What the task requires:
Give back exactly the stretch of data below from the line holding "hold, and no" through the line holding "WRITE(arena) without proper", both ends included, and leave the remaining lines out.

((

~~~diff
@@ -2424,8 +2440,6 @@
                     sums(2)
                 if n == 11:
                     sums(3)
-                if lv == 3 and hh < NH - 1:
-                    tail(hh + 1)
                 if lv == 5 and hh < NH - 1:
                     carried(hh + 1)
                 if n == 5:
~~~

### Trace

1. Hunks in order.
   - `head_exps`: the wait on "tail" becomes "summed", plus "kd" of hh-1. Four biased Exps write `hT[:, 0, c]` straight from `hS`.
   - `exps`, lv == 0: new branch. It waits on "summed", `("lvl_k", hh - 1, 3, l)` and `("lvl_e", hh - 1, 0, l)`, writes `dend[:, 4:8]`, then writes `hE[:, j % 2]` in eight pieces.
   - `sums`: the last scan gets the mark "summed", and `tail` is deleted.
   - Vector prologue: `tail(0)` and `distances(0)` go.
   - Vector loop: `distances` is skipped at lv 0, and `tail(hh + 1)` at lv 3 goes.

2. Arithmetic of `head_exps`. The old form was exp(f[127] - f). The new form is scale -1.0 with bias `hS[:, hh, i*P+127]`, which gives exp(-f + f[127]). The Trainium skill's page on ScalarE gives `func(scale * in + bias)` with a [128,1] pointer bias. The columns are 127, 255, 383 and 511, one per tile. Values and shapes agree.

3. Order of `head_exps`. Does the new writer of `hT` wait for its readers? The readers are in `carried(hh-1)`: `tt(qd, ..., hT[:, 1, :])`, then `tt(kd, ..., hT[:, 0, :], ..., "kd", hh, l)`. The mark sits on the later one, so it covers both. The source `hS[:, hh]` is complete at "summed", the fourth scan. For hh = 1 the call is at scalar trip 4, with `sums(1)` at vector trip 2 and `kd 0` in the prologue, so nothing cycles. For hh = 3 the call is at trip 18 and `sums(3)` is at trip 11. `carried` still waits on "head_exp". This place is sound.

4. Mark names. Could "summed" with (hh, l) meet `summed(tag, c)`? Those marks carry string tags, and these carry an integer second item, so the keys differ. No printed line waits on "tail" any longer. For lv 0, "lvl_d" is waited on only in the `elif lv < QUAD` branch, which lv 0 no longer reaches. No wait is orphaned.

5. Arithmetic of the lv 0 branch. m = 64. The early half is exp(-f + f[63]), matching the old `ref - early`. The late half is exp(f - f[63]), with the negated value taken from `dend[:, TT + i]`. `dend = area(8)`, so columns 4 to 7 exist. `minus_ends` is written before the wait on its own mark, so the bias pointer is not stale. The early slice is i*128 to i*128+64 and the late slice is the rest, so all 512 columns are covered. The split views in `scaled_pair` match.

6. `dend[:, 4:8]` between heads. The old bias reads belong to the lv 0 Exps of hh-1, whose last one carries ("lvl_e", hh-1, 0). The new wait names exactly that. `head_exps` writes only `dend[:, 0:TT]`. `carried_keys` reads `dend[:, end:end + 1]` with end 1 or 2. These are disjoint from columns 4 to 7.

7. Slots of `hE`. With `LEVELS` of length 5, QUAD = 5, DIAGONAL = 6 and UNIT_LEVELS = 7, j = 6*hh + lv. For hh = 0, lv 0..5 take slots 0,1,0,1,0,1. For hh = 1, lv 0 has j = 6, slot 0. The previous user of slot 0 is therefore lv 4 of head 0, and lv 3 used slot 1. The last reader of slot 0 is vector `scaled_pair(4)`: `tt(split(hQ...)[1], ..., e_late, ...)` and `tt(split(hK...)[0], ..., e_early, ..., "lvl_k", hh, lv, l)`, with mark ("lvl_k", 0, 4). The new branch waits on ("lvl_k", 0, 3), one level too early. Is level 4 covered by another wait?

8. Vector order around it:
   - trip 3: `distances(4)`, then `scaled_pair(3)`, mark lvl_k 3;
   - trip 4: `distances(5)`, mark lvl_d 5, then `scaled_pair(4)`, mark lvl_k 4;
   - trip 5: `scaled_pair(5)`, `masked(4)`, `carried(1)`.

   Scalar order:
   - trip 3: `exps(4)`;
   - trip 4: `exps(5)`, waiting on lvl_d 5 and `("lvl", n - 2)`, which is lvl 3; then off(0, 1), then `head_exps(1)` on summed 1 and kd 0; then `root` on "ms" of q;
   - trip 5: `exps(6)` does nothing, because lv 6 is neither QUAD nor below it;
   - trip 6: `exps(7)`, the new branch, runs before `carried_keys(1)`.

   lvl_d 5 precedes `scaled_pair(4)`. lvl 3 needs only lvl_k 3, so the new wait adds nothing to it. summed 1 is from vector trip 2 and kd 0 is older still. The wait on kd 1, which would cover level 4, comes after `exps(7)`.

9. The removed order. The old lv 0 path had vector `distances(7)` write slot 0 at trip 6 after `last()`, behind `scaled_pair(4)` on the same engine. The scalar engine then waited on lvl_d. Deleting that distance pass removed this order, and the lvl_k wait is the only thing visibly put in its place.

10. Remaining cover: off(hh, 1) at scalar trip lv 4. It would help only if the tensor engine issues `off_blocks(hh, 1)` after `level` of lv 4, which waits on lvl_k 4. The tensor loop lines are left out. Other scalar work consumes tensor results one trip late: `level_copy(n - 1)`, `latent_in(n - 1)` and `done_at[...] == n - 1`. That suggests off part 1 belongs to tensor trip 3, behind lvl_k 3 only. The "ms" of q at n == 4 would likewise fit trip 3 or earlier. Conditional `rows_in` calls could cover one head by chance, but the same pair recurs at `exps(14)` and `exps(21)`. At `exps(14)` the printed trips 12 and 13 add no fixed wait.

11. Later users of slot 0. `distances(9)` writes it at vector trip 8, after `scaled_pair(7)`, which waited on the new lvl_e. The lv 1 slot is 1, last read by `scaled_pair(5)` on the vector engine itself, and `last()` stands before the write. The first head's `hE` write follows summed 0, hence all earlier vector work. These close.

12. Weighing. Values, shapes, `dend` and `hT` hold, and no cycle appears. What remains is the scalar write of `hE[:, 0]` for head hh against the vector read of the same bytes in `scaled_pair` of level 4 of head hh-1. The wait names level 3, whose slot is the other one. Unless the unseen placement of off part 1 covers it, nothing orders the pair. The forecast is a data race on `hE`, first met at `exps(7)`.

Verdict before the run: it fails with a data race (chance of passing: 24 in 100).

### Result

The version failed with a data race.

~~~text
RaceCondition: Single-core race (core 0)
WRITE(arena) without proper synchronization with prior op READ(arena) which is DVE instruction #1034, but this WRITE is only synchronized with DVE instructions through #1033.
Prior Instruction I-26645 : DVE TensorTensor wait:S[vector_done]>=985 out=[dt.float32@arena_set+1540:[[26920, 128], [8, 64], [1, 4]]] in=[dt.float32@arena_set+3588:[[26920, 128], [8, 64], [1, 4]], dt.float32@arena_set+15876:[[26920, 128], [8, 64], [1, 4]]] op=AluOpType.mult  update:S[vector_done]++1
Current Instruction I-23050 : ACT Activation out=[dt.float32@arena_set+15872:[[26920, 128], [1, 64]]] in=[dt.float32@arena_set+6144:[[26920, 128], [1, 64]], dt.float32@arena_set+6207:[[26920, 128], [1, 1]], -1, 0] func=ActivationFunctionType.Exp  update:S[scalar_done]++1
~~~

))

Answer to the exercise:
12. Weighing. Values, shapes, `dend` and `hT` hold, and no cycle appears. What remains is the scalar write of `hE[:, 0]` for head hh against the vector read of the same bytes in `scaled_pair` of level 4 of head hh-1. The wait names level 3, whose slot is the other one. Unless the unseen placement of off part 1 covers it, nothing orders the pair. The forecast is a data race on `hE`, first met at `exps(7)`.

Verdict before the run: it fails with a data race (chance of passing: 24 in 100).

### Result

The version failed with a data race.

~~~text
RaceCondition: Single-core race (core 0)
WRITE(arena) without proper synchronization with prior op READ(arena) which is DVE instruction #1034, but this WRITE is only synchronized with DVE instructions through #1033.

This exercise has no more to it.